→ Work to be completed
For the entries below, repeat exactly each line starting with the one that contains "1. Hunks in order." and going on through the one that contains "2. Mem turn.", and no others.

→ Provided data
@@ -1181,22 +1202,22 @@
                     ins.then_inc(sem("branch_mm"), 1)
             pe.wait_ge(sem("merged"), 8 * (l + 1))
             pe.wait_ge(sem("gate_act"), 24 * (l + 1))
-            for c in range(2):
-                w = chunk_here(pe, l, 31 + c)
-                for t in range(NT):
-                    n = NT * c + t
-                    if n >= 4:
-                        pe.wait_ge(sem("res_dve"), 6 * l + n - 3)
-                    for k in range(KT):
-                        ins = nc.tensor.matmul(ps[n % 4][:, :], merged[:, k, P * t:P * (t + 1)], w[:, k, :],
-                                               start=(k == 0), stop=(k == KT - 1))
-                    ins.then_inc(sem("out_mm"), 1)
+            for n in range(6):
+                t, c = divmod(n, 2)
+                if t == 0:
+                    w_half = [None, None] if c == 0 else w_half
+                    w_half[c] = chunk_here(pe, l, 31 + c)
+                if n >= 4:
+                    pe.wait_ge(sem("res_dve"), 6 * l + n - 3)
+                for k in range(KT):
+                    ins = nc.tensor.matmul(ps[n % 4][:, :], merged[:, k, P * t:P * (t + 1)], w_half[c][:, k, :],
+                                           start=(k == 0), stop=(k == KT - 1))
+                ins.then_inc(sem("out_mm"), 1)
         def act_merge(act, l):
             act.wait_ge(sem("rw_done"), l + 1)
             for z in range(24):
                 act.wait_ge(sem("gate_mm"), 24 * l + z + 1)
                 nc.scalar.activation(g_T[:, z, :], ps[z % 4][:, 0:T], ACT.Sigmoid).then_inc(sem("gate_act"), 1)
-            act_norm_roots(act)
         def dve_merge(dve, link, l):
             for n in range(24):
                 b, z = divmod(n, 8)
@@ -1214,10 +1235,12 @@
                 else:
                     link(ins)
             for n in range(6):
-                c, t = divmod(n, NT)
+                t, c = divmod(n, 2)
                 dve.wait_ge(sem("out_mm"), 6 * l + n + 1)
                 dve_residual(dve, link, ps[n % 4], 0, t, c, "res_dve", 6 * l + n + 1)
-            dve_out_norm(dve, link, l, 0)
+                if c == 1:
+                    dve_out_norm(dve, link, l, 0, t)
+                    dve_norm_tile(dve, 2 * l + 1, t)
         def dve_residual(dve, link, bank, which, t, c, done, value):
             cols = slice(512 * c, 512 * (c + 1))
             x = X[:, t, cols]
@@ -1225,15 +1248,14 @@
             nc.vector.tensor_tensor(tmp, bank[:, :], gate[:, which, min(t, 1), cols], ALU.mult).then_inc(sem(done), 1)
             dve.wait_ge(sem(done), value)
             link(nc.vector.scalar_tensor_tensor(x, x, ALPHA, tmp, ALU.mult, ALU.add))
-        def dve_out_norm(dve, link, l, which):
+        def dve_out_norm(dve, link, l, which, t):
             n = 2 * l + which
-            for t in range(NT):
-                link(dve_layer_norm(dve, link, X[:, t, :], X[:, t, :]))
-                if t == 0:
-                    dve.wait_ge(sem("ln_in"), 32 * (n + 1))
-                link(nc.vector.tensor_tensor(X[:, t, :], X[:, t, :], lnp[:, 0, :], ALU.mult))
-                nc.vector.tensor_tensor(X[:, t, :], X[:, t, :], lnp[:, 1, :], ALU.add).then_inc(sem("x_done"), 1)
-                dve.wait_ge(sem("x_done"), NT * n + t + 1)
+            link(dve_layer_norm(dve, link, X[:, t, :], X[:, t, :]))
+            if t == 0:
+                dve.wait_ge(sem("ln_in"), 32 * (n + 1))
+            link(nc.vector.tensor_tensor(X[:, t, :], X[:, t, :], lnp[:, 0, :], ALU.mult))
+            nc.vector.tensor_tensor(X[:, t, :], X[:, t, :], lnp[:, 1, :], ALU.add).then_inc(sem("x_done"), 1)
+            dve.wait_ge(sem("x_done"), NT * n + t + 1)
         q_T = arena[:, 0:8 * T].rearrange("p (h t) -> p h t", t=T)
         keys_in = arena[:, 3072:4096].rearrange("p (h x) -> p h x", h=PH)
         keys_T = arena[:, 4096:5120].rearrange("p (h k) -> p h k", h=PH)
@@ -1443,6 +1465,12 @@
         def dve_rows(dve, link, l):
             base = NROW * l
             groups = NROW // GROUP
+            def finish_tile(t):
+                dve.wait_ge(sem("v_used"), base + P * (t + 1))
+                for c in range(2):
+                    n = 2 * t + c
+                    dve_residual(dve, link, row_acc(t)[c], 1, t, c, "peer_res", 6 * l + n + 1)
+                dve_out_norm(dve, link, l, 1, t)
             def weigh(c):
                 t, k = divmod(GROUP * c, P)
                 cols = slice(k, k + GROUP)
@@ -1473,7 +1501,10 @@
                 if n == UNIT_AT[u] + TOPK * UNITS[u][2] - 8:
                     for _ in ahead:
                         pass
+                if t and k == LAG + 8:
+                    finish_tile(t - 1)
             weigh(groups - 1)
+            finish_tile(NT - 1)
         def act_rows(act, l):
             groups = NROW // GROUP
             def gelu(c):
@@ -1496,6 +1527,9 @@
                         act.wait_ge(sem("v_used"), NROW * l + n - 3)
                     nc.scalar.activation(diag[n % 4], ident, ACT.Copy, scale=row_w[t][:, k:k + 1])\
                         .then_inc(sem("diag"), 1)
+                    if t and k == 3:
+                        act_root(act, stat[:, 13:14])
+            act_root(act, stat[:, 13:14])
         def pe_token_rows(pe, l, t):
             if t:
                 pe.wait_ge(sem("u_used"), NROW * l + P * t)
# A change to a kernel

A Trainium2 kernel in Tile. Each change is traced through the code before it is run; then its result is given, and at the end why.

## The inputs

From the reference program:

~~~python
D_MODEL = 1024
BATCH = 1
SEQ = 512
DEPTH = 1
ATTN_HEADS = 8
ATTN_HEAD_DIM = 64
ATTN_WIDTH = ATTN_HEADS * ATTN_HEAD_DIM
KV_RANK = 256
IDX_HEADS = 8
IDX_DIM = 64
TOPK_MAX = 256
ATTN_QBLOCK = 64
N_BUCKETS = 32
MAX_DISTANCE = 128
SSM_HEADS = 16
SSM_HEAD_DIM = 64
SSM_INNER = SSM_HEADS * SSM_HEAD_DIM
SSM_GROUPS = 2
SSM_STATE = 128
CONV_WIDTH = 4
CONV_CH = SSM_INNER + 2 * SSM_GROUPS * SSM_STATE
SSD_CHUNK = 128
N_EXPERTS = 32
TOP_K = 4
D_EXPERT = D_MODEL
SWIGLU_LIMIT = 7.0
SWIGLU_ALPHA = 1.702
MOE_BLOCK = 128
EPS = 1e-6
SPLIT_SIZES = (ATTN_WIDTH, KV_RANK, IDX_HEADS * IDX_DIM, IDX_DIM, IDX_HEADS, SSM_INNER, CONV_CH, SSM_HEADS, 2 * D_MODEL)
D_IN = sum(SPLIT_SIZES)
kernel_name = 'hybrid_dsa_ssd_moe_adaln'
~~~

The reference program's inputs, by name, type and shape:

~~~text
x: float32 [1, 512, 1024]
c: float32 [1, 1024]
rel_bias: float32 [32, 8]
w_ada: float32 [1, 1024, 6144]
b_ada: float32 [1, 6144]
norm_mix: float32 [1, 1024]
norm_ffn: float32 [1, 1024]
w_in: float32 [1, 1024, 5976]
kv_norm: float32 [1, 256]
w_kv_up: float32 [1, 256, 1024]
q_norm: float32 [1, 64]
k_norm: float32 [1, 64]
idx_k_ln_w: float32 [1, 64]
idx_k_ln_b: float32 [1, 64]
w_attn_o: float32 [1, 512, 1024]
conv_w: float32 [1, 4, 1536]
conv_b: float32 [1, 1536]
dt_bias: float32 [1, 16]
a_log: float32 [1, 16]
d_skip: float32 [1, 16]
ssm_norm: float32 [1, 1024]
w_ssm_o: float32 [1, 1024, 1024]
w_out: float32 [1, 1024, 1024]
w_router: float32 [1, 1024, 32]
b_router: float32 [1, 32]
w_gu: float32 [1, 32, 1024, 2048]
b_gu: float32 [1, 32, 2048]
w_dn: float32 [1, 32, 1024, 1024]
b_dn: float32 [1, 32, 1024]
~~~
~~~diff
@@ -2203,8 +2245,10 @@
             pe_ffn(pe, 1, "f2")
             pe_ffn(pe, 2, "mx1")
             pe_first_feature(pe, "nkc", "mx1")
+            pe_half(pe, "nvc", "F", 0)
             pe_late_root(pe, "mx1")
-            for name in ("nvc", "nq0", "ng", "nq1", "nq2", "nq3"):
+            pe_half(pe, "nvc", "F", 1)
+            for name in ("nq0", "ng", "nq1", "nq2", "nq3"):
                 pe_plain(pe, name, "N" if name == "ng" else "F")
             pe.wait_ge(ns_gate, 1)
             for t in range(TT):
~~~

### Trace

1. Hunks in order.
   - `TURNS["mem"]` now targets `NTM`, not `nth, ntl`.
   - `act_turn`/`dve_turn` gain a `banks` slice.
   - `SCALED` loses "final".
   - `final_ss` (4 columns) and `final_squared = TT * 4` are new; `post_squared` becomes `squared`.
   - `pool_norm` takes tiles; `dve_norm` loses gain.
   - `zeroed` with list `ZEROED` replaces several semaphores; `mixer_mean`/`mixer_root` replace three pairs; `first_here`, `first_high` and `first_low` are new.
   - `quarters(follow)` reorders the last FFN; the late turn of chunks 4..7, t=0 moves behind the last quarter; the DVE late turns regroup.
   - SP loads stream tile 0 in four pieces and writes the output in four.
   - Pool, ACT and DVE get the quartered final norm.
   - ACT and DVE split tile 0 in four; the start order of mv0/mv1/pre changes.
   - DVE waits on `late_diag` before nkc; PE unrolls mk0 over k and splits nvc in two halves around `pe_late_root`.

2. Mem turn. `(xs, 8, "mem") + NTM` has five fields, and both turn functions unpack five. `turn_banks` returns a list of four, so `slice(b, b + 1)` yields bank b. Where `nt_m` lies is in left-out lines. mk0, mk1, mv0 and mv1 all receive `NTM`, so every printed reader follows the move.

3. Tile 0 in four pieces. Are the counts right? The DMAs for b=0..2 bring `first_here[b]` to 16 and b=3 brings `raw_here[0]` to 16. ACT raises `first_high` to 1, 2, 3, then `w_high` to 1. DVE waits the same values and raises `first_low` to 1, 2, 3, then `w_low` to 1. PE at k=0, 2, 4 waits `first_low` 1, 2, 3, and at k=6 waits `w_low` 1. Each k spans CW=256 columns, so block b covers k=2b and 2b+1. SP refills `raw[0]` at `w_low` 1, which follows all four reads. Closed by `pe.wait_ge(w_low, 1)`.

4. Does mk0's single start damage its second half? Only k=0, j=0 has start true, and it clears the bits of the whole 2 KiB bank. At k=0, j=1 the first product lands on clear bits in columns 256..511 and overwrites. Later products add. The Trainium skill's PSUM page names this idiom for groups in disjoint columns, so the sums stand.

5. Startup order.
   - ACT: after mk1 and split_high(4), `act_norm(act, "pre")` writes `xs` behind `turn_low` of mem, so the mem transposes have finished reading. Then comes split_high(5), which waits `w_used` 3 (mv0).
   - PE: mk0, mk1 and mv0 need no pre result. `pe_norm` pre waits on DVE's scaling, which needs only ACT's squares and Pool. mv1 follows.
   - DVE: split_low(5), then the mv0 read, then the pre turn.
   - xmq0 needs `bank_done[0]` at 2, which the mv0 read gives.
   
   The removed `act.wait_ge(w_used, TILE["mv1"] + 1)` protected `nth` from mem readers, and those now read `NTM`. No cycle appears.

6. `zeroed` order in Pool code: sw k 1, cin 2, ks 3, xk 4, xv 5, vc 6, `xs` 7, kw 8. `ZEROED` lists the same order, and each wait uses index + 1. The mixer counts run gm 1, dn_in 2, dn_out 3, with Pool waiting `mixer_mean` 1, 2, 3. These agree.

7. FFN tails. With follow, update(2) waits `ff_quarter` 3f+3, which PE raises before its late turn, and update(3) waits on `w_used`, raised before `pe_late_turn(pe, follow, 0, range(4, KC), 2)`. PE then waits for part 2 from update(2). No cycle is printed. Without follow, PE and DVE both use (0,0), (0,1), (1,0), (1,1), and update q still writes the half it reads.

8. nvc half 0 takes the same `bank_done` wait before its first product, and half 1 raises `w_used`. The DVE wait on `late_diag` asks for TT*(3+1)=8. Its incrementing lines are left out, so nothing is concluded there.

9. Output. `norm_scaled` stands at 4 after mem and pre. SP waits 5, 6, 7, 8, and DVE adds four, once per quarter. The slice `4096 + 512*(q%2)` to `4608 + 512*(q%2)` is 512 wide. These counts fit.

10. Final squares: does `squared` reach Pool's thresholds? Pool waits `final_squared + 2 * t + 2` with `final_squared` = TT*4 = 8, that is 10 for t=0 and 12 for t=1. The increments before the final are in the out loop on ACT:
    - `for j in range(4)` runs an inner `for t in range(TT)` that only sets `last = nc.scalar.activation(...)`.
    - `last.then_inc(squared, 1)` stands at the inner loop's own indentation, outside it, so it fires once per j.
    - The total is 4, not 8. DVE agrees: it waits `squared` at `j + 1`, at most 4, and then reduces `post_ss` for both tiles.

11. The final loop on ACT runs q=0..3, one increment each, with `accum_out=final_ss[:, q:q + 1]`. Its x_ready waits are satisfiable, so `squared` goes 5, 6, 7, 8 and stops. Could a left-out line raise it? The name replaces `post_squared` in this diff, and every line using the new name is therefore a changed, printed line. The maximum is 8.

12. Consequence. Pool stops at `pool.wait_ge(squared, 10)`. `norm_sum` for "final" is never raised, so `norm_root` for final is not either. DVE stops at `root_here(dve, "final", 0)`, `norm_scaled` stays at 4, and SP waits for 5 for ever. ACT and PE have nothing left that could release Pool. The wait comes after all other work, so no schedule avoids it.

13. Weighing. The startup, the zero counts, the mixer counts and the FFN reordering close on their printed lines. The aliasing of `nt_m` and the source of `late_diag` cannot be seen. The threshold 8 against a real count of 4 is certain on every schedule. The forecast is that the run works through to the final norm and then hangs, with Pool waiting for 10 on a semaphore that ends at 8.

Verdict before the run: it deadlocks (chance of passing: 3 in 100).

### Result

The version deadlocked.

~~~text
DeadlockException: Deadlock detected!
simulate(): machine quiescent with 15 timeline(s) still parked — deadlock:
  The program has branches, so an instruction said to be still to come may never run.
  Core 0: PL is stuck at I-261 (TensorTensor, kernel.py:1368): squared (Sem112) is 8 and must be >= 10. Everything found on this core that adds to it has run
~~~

→ Result of this exercise
1. Hunks in order.
   - `TURNS["mem"]` now targets `NTM`, not `nth, ntl`.
   - `act_turn`/`dve_turn` gain a `banks` slice.
   - `SCALED` loses "final".
   - `final_ss` (4 columns) and `final_squared = TT * 4` are new; `post_squared` becomes `squared`.
   - `pool_norm` takes tiles; `dve_norm` loses gain.
   - `zeroed` with list `ZEROED` replaces several semaphores; `mixer_mean`/`mixer_root` replace three pairs; `first_here`, `first_high` and `first_low` are new.
   - `quarters(follow)` reorders the last FFN; the late turn of chunks 4..7, t=0 moves behind the last quarter; the DVE late turns regroup.
   - SP loads stream tile 0 in four pieces and writes the output in four.
   - Pool, ACT and DVE get the quartered final norm.
   - ACT and DVE split tile 0 in four; the start order of mv0/mv1/pre changes.
   - DVE waits on `late_diag` before nkc; PE unrolls mk0 over k and splits nvc in two halves around `pe_late_root`.

2. Mem turn. `(xs, 8, "mem") + NTM` has five fields, and both turn functions unpack five. `turn_banks` returns a list of four, so `slice(b, b + 1)` yields bank b. Where `nt_m` lies is in left-out lines. mk0, mk1, mv0 and mv1 all receive `NTM`, so every printed reader follows the move.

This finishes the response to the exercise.